[Data records]
»»
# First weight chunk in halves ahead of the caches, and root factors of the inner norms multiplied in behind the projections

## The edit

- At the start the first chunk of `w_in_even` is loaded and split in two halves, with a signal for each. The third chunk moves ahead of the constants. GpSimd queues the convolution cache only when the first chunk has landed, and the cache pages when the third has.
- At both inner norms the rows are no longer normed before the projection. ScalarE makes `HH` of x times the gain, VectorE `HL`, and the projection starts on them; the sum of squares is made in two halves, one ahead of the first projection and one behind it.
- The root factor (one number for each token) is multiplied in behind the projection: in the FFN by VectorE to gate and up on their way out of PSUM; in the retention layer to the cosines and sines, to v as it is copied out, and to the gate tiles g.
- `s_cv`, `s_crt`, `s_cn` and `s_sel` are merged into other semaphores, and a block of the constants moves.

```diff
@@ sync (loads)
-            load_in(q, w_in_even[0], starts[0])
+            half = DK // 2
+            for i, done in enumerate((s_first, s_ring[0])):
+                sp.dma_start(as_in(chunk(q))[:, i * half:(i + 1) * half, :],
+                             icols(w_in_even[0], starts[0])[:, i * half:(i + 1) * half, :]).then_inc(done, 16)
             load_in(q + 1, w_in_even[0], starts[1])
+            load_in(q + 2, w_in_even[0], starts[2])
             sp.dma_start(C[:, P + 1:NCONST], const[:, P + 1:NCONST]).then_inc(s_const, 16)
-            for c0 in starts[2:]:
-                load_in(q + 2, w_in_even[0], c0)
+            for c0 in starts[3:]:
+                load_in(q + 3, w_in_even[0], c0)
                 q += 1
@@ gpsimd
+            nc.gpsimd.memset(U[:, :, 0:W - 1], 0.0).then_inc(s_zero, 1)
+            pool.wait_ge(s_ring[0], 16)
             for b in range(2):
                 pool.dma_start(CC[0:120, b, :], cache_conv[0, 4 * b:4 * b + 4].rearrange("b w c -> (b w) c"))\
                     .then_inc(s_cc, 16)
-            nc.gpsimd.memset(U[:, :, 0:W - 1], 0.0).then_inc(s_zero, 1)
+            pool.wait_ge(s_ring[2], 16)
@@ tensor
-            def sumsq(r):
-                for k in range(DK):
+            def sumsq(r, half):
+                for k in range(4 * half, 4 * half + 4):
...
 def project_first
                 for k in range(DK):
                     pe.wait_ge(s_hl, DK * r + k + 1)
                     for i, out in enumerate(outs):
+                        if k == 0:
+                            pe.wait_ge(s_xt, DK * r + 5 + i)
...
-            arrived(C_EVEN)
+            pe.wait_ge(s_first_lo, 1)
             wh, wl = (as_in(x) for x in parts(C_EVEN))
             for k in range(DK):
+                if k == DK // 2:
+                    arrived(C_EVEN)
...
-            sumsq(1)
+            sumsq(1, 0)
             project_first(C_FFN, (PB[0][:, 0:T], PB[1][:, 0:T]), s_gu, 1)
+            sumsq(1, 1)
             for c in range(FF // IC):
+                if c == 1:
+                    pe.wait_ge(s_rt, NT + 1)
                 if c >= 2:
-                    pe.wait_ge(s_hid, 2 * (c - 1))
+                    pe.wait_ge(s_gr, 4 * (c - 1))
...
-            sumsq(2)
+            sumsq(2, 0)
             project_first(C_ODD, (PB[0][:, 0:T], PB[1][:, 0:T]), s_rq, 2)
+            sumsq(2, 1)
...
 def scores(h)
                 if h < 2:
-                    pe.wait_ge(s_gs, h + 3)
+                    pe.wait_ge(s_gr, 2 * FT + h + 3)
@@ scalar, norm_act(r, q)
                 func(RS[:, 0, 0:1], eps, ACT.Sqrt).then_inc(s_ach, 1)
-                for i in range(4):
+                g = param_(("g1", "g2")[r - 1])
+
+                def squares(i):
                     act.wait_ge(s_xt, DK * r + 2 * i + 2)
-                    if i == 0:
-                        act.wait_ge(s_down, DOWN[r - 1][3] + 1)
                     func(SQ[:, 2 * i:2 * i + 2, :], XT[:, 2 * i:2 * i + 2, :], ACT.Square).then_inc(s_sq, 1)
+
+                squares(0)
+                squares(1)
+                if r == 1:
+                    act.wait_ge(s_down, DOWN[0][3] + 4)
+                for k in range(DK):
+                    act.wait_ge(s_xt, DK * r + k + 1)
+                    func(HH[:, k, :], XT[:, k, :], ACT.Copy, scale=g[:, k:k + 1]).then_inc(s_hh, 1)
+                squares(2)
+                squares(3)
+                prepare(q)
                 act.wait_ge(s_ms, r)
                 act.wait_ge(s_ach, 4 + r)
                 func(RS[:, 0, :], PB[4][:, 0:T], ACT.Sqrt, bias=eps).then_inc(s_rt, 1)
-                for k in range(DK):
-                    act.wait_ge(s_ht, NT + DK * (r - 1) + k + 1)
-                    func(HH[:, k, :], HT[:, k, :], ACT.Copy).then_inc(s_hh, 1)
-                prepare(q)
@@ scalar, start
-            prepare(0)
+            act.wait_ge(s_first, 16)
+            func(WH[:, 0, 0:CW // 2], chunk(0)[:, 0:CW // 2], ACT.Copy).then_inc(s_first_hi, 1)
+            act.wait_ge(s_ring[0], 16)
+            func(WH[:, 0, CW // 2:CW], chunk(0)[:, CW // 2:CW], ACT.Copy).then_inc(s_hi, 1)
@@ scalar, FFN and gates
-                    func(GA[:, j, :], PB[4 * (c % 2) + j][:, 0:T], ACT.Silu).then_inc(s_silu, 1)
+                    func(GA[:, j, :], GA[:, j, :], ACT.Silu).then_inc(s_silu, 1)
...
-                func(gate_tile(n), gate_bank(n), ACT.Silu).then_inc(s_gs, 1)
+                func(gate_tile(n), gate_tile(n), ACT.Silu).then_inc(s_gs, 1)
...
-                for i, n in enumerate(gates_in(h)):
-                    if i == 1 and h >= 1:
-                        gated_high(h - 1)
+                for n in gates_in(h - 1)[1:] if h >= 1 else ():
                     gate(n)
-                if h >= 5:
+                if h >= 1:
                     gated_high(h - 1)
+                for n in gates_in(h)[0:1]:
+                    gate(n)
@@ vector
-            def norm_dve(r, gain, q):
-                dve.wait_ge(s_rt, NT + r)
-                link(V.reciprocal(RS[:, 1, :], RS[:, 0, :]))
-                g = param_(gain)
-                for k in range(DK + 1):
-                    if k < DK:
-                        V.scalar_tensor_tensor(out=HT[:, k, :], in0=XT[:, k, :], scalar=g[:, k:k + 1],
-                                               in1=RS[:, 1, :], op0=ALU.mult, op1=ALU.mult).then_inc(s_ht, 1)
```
««
WHAT NEEDS TO BE DONE
Please show every line above that includes the word "gain".

SOLUTION TO THIS PROBLEM
- At both inner norms the rows are no longer normed before the projection. ScalarE makes `HH` of x times the gain, VectorE `HL`, and the projection starts on them; the sum of squares is made in two halves, one ahead of the first projection and one behind it.
-            def norm_dve(r, gain, q):
-                g = param_(gain)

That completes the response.